Stored records:

== Segment start ==

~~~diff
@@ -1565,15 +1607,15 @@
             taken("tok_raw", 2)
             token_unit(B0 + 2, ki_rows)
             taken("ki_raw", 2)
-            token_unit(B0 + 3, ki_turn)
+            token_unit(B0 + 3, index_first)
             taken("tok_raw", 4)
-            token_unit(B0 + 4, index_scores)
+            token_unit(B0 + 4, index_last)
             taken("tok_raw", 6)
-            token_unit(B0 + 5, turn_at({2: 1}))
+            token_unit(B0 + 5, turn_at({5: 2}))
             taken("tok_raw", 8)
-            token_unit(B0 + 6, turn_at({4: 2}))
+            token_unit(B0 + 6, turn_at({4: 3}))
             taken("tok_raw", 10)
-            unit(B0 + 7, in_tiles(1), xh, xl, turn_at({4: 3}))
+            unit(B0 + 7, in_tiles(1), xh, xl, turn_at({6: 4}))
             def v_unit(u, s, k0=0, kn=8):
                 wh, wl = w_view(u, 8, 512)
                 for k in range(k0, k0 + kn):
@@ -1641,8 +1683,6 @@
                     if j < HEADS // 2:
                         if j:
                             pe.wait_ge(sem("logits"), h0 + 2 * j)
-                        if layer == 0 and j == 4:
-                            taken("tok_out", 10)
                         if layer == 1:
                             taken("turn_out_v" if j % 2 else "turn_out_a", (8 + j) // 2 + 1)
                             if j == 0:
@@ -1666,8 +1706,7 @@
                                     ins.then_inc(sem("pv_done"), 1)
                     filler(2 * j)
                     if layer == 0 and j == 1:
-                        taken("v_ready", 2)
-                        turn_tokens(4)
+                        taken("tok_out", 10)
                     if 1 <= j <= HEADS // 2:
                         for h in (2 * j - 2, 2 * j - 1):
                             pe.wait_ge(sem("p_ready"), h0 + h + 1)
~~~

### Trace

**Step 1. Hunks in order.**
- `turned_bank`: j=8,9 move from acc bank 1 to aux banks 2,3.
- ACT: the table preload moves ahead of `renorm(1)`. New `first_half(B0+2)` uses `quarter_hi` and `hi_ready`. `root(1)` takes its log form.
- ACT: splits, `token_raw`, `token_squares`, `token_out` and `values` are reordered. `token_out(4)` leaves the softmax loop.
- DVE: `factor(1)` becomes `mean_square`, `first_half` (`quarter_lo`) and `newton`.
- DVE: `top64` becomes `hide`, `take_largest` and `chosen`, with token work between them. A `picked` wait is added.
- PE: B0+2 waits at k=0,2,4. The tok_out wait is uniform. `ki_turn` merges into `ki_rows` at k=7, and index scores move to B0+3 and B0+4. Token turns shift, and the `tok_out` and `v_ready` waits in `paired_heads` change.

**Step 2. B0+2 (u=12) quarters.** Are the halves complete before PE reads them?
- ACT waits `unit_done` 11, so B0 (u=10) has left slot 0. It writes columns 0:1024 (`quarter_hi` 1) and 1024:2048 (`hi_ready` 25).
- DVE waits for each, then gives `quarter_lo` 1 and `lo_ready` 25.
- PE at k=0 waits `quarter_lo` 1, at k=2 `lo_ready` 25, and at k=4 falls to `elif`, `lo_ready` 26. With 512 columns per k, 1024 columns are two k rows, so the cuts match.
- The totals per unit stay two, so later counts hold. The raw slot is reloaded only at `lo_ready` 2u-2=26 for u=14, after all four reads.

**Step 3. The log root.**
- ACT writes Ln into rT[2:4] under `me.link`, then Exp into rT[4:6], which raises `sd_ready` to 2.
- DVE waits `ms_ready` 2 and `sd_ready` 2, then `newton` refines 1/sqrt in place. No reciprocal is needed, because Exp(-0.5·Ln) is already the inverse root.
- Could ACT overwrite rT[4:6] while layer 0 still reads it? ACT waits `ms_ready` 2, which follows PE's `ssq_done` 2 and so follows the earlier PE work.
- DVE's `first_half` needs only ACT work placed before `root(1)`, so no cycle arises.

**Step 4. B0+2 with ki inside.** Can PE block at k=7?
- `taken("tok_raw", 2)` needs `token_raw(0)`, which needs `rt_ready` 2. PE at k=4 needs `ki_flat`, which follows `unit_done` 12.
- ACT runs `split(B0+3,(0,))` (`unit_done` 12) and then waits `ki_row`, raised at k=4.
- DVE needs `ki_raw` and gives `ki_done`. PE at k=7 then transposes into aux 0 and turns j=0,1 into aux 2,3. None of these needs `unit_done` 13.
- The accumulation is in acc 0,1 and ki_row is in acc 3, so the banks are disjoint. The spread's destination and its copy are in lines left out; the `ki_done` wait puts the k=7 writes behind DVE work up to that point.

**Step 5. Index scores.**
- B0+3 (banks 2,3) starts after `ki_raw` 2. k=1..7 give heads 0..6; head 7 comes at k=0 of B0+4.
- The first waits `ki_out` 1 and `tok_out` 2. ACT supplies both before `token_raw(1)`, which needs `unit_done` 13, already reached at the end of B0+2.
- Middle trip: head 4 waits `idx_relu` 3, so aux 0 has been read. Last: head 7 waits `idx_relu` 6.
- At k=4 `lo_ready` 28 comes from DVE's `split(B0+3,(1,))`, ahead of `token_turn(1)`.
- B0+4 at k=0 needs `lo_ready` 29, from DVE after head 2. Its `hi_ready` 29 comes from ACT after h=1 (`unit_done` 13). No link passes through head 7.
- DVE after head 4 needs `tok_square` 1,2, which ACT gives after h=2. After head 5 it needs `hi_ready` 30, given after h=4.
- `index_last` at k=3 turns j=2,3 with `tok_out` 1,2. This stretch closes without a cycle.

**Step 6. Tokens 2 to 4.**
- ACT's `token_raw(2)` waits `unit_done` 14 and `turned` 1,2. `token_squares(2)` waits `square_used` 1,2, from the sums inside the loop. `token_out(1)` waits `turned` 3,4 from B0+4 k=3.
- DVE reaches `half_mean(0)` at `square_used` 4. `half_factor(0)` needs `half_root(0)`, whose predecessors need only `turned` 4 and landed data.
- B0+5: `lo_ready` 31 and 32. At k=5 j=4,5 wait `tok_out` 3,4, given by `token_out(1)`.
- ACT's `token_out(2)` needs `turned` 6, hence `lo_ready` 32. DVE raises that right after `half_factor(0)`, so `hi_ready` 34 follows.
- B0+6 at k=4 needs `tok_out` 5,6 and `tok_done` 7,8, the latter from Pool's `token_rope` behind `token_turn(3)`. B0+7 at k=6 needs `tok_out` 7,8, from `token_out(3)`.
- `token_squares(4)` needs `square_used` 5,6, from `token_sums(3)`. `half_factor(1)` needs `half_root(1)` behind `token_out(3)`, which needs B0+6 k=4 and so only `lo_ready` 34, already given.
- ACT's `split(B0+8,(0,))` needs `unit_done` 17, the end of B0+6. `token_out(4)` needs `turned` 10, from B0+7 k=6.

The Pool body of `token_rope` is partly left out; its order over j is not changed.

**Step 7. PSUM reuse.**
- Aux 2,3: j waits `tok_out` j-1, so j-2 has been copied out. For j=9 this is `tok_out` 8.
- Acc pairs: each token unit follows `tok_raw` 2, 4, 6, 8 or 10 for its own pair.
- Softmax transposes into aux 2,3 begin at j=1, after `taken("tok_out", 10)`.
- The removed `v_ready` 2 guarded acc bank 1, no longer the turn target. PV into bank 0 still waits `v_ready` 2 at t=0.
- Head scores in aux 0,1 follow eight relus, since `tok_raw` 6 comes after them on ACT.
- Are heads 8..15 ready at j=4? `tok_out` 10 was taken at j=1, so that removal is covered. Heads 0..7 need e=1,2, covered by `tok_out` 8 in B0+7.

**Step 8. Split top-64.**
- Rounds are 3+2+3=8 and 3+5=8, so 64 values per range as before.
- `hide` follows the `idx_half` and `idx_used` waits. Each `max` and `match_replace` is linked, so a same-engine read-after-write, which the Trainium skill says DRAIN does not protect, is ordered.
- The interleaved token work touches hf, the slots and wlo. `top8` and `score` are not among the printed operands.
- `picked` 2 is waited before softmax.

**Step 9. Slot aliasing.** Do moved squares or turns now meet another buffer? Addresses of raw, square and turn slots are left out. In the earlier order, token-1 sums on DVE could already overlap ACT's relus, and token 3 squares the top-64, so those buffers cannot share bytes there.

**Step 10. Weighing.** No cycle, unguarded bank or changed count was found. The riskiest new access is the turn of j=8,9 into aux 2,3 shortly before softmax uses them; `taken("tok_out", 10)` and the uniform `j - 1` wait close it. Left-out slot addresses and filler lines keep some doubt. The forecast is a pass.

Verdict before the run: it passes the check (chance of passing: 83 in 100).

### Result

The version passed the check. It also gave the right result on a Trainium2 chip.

== Segment end ==

Exercise brief:
Using the data above, reproduce exactly the lines between those holding "from B0+7 k=6." and "- Softmax transposes", inclusive, and no others.

Written answer:
- ACT's `split(B0+8,(0,))` needs `unit_done` 17, the end of B0+6. `token_out(4)` needs `turned` 10, from B0+7 k=6.

The Pool body of `token_rope` is partly left out; its order over j is not changed.

**Step 7. PSUM reuse.**
- Aux 2,3: j waits `tok_out` j-1, so j-2 has been copied out. For j=9 this is `tok_out` 8.
- Acc pairs: each token unit follows `tok_raw` 2, 4, 6, 8 or 10 for its own pair.
- Softmax transposes into aux 2,3 begin at j=1, after `taken("tok_out", 10)`.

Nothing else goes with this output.